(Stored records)
▬▬▬

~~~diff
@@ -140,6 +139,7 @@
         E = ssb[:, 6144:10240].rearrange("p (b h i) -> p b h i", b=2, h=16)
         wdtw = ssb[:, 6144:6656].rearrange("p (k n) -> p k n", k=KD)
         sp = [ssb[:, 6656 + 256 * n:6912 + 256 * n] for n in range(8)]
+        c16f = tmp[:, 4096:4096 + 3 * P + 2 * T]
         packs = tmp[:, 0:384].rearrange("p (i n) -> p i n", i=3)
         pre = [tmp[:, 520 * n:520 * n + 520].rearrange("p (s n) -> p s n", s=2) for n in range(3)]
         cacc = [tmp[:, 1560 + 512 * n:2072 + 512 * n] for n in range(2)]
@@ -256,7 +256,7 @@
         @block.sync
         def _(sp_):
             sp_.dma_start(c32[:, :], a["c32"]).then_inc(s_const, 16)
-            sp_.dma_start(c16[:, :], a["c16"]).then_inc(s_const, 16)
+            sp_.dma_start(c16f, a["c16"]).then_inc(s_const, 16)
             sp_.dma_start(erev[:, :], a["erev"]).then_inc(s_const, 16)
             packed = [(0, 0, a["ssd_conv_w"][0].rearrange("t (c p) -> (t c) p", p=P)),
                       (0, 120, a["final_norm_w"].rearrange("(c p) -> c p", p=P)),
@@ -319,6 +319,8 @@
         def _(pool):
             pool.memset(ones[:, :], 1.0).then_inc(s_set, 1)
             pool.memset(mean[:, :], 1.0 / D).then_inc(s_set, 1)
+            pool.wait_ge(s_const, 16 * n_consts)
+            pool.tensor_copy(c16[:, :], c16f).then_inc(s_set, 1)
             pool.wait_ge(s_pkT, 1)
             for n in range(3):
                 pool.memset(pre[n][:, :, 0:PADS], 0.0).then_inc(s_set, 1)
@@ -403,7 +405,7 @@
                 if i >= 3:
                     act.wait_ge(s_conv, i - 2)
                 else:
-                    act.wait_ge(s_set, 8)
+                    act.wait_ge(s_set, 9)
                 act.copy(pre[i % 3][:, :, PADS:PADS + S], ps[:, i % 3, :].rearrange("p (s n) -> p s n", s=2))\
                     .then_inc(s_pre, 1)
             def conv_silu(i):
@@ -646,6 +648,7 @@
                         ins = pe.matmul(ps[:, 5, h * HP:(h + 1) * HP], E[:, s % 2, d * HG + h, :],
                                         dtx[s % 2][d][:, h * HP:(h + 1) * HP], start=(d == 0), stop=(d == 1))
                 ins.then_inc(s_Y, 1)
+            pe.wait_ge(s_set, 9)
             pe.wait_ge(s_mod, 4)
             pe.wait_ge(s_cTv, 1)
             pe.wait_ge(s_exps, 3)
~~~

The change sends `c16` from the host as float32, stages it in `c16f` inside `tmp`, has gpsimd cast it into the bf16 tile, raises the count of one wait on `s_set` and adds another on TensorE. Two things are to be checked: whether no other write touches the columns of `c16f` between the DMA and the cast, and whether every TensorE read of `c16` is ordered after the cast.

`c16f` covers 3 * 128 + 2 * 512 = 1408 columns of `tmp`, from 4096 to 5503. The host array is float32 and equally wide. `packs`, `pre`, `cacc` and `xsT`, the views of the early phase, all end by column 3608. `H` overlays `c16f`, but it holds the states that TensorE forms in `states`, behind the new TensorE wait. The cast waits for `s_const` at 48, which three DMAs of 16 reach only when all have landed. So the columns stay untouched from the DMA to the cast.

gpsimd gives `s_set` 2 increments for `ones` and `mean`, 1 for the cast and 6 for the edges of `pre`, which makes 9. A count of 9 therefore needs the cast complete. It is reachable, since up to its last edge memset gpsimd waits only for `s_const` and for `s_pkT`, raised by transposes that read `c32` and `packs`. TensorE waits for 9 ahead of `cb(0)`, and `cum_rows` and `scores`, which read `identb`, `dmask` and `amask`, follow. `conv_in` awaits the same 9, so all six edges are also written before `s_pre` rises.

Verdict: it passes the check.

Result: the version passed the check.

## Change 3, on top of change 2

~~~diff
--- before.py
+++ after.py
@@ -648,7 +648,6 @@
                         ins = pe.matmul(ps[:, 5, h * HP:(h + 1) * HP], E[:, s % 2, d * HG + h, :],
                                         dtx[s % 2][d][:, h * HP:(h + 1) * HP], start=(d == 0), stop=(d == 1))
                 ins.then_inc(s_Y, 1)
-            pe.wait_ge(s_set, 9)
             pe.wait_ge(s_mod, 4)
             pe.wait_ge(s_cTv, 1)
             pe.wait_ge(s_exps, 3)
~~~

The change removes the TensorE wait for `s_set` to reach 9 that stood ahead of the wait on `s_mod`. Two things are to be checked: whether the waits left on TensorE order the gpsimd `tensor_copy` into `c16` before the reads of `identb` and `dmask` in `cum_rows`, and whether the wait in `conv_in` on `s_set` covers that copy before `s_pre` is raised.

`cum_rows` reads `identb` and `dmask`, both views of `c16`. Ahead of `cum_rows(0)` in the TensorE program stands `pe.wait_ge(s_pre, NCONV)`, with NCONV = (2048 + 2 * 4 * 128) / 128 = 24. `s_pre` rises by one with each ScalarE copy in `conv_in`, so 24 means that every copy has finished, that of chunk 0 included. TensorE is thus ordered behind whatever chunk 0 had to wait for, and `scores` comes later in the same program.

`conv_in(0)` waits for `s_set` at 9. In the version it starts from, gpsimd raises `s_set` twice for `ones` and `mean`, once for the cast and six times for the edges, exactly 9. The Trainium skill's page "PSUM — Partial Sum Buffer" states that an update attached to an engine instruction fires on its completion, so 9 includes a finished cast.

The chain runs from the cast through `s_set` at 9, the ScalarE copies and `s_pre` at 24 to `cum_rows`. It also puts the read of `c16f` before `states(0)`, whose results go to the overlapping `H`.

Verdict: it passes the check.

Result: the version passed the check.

▬▬▬

**The problem**.
Using the data above, establish how many lines include the word "which"; the reply is that number only.

**Reply**.
2